* Task *
From the entries below, copy exactly the lines from the one that contains "cc.wait_inc(cc.sems[i], inc, acquire=[dst])" through the one that contains "nc.scalar.activation(hs[:, g, j, hf], pt[:, j, 64", both included, and only those.

▼

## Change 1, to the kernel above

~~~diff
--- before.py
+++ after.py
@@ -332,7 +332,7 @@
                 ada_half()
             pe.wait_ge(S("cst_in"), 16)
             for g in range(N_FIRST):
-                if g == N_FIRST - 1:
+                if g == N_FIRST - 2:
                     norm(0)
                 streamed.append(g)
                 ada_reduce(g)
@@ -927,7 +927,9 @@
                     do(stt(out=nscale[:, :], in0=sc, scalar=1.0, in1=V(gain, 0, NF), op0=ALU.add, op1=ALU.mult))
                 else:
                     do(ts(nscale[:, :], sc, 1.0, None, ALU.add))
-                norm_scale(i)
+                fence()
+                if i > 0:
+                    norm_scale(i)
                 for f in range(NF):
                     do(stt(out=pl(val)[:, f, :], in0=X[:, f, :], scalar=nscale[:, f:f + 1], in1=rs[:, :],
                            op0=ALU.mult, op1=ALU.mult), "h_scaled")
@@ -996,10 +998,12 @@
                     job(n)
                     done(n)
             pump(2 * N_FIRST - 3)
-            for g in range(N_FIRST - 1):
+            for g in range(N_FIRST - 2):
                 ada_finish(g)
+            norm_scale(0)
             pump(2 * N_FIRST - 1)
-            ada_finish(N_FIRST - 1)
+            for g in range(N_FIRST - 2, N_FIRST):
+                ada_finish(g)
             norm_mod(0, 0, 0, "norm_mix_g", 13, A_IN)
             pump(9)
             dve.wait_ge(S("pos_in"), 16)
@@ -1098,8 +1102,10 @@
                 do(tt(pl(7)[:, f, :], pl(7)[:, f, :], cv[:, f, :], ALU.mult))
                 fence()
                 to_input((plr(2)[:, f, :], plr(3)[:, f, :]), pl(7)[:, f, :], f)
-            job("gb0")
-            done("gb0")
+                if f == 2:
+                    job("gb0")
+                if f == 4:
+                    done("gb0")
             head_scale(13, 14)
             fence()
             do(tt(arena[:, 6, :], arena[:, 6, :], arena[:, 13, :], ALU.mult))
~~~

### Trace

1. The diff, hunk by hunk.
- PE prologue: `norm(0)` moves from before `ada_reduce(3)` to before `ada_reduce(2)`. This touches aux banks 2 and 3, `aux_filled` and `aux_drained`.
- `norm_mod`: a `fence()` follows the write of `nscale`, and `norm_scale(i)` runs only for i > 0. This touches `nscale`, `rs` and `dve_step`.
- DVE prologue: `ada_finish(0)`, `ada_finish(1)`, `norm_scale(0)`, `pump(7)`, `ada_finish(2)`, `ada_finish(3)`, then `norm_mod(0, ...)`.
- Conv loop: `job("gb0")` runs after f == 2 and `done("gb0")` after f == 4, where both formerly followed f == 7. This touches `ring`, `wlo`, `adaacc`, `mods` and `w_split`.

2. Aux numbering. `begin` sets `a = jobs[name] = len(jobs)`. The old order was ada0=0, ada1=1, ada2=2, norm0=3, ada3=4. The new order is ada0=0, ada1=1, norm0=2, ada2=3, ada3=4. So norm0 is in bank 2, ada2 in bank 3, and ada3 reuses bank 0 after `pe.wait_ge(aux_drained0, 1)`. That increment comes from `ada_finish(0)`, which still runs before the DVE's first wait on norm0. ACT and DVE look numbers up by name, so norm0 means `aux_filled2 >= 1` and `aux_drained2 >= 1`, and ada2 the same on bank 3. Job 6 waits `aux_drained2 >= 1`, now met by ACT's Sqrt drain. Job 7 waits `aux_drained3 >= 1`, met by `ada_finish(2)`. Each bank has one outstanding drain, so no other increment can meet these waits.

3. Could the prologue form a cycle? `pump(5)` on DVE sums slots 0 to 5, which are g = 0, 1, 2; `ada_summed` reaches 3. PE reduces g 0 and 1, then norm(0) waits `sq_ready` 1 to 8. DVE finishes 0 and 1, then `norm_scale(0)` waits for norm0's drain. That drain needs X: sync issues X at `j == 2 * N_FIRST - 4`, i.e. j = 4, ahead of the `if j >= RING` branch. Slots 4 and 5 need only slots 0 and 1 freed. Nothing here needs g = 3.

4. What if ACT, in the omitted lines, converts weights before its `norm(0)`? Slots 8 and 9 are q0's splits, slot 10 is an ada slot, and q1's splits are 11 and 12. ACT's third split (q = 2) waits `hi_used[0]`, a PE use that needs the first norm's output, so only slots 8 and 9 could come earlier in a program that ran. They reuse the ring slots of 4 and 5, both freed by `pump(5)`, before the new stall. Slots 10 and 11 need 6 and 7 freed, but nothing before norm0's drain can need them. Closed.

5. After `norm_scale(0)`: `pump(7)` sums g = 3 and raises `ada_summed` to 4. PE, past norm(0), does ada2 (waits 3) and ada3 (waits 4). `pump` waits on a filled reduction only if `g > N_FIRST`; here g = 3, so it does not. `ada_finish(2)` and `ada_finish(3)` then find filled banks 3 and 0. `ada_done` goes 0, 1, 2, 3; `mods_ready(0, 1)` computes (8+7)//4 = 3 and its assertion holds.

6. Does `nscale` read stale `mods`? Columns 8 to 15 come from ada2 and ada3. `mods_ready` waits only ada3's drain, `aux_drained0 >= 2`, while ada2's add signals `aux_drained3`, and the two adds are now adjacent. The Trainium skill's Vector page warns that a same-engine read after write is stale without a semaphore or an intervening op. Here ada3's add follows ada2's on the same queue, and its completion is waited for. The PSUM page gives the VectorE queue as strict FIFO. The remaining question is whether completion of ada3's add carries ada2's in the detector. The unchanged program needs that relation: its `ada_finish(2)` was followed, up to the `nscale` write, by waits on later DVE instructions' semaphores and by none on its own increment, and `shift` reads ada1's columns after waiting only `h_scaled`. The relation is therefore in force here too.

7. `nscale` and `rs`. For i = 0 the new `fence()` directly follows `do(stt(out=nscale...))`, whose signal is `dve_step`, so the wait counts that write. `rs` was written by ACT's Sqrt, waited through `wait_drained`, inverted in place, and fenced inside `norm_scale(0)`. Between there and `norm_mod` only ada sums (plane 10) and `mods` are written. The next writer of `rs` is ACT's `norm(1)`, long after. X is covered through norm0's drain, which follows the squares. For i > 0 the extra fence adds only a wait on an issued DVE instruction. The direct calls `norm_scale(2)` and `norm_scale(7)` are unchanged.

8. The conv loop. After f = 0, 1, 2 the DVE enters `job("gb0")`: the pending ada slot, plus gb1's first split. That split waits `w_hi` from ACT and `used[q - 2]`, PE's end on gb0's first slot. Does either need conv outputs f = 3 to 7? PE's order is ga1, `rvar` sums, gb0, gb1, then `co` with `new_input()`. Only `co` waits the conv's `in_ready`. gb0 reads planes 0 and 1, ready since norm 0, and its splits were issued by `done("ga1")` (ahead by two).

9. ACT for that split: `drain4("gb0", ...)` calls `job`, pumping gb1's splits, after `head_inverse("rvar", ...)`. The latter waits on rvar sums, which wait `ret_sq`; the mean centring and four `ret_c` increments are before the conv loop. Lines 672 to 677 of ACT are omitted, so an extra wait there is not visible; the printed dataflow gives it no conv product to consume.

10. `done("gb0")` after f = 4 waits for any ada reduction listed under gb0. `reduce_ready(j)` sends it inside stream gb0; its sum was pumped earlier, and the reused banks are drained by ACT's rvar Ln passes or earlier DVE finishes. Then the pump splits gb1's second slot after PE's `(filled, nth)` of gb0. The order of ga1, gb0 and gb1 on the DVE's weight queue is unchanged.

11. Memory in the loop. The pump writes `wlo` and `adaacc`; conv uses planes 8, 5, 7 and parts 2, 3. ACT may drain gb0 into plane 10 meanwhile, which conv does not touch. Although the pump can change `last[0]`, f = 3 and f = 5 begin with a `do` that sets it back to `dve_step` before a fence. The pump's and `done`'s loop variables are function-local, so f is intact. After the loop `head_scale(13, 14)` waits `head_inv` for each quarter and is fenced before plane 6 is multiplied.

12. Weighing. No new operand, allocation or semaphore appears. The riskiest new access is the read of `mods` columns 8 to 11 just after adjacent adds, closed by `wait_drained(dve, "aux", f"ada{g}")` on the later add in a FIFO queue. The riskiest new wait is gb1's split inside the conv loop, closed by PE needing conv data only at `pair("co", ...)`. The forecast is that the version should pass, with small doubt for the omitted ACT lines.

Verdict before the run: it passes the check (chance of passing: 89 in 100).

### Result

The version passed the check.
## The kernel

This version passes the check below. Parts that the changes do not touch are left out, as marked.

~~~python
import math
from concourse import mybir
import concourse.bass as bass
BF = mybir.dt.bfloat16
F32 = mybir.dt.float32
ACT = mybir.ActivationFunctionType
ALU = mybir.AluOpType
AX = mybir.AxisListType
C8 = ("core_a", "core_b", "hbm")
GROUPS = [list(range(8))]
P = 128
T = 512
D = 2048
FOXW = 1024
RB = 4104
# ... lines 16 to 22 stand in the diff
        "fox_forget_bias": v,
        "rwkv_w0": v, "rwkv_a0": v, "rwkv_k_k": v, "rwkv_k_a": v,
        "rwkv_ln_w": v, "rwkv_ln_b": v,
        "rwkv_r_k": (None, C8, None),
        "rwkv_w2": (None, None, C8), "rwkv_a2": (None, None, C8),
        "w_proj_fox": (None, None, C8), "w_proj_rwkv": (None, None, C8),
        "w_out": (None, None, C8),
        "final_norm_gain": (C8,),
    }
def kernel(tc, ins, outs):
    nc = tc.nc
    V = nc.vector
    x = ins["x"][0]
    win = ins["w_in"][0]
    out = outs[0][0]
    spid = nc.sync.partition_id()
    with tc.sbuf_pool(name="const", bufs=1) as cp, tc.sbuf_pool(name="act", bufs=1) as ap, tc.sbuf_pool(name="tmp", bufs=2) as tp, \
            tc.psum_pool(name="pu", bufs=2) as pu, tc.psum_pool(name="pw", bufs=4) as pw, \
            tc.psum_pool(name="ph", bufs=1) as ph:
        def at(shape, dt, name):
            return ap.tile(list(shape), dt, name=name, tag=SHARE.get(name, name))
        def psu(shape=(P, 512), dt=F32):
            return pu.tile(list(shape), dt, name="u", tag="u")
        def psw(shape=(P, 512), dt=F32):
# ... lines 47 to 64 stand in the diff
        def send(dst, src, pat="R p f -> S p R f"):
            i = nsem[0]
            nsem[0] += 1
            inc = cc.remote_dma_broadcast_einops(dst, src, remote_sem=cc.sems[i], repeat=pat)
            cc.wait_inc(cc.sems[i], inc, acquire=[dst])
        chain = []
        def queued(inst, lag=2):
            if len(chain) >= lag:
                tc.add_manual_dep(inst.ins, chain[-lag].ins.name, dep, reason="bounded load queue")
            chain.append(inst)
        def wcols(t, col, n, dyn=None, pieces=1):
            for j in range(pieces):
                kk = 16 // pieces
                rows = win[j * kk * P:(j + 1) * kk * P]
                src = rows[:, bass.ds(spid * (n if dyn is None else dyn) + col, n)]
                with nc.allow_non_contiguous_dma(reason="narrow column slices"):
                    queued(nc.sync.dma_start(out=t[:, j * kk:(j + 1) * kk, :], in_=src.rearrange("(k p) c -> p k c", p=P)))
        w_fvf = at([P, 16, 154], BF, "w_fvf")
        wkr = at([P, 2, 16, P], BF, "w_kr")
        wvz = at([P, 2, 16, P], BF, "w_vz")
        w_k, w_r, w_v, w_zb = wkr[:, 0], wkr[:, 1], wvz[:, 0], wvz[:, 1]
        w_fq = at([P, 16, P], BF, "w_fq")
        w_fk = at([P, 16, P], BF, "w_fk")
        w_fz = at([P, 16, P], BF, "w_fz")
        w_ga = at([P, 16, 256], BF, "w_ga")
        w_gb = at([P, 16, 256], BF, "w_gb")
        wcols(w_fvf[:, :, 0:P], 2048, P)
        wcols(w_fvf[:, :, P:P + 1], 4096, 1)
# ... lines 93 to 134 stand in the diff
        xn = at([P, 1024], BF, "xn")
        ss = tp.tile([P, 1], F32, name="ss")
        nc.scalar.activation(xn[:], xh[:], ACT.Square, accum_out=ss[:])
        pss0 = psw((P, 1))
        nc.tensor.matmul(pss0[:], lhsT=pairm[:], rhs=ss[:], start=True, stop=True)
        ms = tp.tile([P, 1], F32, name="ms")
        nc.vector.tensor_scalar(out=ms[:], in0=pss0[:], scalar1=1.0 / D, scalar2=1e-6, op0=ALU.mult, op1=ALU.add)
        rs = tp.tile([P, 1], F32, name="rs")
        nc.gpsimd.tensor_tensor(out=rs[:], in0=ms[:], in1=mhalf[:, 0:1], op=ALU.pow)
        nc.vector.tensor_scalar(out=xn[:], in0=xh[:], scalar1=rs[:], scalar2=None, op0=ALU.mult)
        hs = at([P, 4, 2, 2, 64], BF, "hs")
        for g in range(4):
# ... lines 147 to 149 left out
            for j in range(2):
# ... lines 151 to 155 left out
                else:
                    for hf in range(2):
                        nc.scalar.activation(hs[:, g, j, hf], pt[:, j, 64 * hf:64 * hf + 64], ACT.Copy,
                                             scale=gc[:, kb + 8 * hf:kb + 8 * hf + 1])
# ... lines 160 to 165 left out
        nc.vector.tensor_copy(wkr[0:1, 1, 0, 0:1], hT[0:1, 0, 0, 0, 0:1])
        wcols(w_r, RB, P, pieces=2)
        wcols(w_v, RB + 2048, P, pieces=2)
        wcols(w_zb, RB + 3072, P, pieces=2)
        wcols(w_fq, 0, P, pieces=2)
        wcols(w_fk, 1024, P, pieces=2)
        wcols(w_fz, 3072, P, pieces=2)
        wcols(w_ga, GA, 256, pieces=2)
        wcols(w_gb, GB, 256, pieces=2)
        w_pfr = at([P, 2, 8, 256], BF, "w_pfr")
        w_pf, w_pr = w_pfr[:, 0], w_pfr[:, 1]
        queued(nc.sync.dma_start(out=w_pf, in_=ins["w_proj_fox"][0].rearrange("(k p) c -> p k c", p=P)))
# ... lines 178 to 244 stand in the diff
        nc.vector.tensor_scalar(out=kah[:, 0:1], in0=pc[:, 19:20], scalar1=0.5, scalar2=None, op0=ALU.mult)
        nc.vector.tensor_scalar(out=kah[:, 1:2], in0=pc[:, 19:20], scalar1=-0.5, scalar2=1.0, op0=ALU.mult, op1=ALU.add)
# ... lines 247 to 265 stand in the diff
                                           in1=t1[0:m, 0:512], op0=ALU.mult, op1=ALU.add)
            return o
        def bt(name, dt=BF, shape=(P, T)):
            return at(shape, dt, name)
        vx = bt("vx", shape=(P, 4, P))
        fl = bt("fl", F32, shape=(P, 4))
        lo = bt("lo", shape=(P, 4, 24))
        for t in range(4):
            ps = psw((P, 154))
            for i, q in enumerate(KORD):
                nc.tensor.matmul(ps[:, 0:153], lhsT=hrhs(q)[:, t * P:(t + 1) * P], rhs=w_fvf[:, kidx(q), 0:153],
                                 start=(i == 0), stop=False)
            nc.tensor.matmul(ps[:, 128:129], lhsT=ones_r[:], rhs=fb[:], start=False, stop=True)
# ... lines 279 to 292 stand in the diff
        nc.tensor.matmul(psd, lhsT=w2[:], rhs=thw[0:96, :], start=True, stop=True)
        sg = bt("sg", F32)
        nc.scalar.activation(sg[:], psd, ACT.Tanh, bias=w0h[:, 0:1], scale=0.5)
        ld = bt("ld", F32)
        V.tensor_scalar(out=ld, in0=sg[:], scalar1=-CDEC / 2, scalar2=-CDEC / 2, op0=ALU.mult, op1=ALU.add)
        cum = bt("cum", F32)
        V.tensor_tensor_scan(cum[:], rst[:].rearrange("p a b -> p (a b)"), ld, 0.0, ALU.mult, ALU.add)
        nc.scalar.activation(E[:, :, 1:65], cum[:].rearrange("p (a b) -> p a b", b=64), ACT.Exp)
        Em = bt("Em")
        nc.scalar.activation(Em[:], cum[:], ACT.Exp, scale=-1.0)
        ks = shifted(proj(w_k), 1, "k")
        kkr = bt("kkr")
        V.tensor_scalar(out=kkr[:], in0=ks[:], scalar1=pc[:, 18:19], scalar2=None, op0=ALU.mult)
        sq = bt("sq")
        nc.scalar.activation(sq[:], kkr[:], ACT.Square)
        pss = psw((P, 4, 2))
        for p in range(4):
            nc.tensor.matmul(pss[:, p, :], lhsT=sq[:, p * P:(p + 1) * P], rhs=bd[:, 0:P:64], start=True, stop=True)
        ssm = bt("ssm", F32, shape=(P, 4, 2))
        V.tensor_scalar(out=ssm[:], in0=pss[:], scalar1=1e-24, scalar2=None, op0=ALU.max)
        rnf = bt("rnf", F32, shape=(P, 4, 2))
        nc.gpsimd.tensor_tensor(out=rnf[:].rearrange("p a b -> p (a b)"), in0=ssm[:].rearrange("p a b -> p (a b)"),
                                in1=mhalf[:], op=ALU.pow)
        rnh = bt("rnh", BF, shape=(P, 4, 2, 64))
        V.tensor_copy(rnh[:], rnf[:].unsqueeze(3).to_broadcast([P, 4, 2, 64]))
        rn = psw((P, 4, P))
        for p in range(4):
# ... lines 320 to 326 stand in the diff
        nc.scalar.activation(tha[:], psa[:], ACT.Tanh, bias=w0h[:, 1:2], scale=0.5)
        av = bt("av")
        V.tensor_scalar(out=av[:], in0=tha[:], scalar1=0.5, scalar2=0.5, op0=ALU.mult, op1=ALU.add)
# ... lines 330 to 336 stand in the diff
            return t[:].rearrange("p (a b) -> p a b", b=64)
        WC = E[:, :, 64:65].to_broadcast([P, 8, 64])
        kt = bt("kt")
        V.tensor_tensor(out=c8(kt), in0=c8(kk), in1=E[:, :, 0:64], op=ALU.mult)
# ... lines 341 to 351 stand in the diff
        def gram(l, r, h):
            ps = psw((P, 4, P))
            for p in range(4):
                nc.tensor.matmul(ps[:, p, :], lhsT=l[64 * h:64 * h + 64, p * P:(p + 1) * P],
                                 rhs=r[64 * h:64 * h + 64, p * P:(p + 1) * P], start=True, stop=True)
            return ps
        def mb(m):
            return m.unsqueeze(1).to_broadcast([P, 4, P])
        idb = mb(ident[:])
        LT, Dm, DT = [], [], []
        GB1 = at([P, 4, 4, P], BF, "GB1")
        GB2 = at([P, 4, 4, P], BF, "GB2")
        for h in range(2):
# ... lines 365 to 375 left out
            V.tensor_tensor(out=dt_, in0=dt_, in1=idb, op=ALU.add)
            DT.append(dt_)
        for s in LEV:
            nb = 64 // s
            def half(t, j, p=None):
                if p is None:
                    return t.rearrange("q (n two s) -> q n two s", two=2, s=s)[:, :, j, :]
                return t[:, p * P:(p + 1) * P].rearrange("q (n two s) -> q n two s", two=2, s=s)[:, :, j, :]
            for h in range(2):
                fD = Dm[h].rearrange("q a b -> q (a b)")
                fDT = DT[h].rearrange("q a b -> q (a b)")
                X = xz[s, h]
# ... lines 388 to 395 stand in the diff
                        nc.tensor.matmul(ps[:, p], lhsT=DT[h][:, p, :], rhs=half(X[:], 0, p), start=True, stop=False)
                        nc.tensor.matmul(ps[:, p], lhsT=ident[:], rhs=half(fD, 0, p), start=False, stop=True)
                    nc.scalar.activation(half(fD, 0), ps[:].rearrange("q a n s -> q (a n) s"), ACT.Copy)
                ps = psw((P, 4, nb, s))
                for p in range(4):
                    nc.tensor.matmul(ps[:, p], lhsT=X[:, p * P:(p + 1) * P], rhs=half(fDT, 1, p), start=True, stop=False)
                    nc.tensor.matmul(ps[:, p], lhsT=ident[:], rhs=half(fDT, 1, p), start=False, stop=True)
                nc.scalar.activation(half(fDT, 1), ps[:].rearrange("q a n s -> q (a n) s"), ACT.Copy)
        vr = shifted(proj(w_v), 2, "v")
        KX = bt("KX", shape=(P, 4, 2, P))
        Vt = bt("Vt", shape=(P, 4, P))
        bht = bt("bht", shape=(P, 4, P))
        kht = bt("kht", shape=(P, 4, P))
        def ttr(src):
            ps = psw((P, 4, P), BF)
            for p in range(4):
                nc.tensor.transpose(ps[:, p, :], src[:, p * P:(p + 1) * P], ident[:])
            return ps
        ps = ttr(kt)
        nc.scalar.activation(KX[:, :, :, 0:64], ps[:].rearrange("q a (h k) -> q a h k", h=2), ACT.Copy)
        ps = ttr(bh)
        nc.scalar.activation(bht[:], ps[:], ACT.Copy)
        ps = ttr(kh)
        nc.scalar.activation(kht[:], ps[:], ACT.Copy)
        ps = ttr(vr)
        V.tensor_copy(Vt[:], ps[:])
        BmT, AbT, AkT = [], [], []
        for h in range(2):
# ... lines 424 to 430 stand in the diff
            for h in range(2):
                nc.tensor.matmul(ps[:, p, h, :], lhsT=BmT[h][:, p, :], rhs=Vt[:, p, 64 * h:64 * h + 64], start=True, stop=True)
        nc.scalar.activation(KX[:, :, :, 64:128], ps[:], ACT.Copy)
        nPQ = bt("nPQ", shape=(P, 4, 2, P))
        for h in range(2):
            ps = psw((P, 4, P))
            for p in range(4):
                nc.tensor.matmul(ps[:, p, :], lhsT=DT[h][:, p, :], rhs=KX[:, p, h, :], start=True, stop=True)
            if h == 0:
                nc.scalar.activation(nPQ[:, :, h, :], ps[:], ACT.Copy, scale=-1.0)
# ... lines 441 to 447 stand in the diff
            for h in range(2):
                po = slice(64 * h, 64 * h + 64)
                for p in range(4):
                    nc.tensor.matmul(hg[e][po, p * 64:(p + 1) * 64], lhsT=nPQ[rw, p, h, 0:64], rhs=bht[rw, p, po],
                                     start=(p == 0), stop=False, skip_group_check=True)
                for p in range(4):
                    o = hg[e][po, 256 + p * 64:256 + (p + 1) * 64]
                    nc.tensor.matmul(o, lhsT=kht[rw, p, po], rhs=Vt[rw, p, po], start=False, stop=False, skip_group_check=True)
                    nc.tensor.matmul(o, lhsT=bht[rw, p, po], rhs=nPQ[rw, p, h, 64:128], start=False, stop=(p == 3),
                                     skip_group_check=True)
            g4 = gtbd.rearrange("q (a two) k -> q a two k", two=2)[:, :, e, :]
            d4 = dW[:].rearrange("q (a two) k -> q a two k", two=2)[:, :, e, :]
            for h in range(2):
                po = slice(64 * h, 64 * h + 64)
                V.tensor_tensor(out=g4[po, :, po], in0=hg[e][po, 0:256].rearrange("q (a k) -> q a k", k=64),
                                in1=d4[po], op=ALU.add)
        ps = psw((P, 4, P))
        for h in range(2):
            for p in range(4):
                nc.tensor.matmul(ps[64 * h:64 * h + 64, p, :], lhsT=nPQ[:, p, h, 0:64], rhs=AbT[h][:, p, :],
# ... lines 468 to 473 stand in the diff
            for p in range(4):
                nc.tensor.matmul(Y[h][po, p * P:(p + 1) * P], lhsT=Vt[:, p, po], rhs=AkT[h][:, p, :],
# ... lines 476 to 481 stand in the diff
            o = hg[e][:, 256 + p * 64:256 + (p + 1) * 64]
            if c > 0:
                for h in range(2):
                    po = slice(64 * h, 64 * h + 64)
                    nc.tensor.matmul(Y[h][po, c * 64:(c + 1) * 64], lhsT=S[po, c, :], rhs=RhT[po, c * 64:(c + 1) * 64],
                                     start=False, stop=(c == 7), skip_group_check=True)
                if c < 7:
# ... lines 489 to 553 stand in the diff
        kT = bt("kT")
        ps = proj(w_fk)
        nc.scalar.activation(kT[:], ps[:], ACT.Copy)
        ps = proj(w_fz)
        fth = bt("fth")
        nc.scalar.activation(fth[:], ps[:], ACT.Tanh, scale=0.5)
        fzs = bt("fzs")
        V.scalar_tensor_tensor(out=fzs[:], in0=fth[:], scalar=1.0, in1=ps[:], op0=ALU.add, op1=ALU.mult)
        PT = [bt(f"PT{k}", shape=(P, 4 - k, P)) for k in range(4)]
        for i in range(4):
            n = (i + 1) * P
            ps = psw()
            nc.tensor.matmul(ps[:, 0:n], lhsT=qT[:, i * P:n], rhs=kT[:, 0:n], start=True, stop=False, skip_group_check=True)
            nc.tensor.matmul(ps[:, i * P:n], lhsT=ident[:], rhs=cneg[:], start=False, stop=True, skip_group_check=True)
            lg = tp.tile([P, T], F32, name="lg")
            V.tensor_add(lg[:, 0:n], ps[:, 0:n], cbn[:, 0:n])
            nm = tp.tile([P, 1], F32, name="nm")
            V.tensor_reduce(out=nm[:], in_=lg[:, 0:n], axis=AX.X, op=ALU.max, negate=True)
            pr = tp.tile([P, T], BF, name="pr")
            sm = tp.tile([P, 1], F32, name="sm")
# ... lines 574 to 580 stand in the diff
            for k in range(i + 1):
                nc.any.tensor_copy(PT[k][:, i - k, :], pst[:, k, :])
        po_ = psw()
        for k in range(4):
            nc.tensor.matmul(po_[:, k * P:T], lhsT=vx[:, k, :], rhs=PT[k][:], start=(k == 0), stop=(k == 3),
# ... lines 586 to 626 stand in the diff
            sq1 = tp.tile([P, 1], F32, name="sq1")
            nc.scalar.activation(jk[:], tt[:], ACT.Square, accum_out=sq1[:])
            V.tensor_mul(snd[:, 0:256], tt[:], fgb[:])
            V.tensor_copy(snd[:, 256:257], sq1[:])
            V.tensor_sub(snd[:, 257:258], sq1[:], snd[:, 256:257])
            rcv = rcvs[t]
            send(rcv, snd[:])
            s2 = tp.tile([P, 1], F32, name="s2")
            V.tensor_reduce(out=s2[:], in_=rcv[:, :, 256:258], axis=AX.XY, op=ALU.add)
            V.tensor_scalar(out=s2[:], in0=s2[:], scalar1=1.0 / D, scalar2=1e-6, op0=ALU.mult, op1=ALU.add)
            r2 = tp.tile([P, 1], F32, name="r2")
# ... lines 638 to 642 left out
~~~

▲

* Solution to this exercise *
            cc.wait_inc(cc.sems[i], inc, acquire=[dst])
        chain = []
        def queued(inst, lag=2):
            if len(chain) >= lag:
                tc.add_manual_dep(inst.ins, chain[-lag].ins.name, dep, reason="bounded load queue")
            chain.append(inst)
        def wcols(t, col, n, dyn=None, pieces=1):
            for j in range(pieces):
                kk = 16 // pieces
                rows = win[j * kk * P:(j + 1) * kk * P]
                src = rows[:, bass.ds(spid * (n if dyn is None else dyn) + col, n)]
                with nc.allow_non_contiguous_dma(reason="narrow column slices"):
                    queued(nc.sync.dma_start(out=t[:, j * kk:(j + 1) * kk, :], in_=src.rearrange("(k p) c -> p k c", p=P)))
        w_fvf = at([P, 16, 154], BF, "w_fvf")
        wkr = at([P, 2, 16, P], BF, "w_kr")
        wvz = at([P, 2, 16, P], BF, "w_vz")
        w_k, w_r, w_v, w_zb = wkr[:, 0], wkr[:, 1], wvz[:, 0], wvz[:, 1]
        w_fq = at([P, 16, P], BF, "w_fq")
        w_fk = at([P, 16, P], BF, "w_fk")
        w_fz = at([P, 16, P], BF, "w_fz")
        w_ga = at([P, 16, 256], BF, "w_ga")
        w_gb = at([P, 16, 256], BF, "w_gb")
        wcols(w_fvf[:, :, 0:P], 2048, P)
        wcols(w_fvf[:, :, P:P + 1], 4096, 1)
# ... lines 93 to 134 stand in the diff
        xn = at([P, 1024], BF, "xn")
        ss = tp.tile([P, 1], F32, name="ss")
        nc.scalar.activation(xn[:], xh[:], ACT.Square, accum_out=ss[:])
        pss0 = psw((P, 1))
        nc.tensor.matmul(pss0[:], lhsT=pairm[:], rhs=ss[:], start=True, stop=True)
        ms = tp.tile([P, 1], F32, name="ms")
        nc.vector.tensor_scalar(out=ms[:], in0=pss0[:], scalar1=1.0 / D, scalar2=1e-6, op0=ALU.mult, op1=ALU.add)
        rs = tp.tile([P, 1], F32, name="rs")
        nc.gpsimd.tensor_tensor(out=rs[:], in0=ms[:], in1=mhalf[:, 0:1], op=ALU.pow)
        nc.vector.tensor_scalar(out=xn[:], in0=xh[:], scalar1=rs[:], scalar2=None, op0=ALU.mult)
        hs = at([P, 4, 2, 2, 64], BF, "hs")
        for g in range(4):
# ... lines 147 to 149 left out
            for j in range(2):
# ... lines 151 to 155 left out
                else:
                    for hf in range(2):
                        nc.scalar.activation(hs[:, g, j, hf], pt[:, j, 64 * hf:64 * hf + 64], ACT.Copy,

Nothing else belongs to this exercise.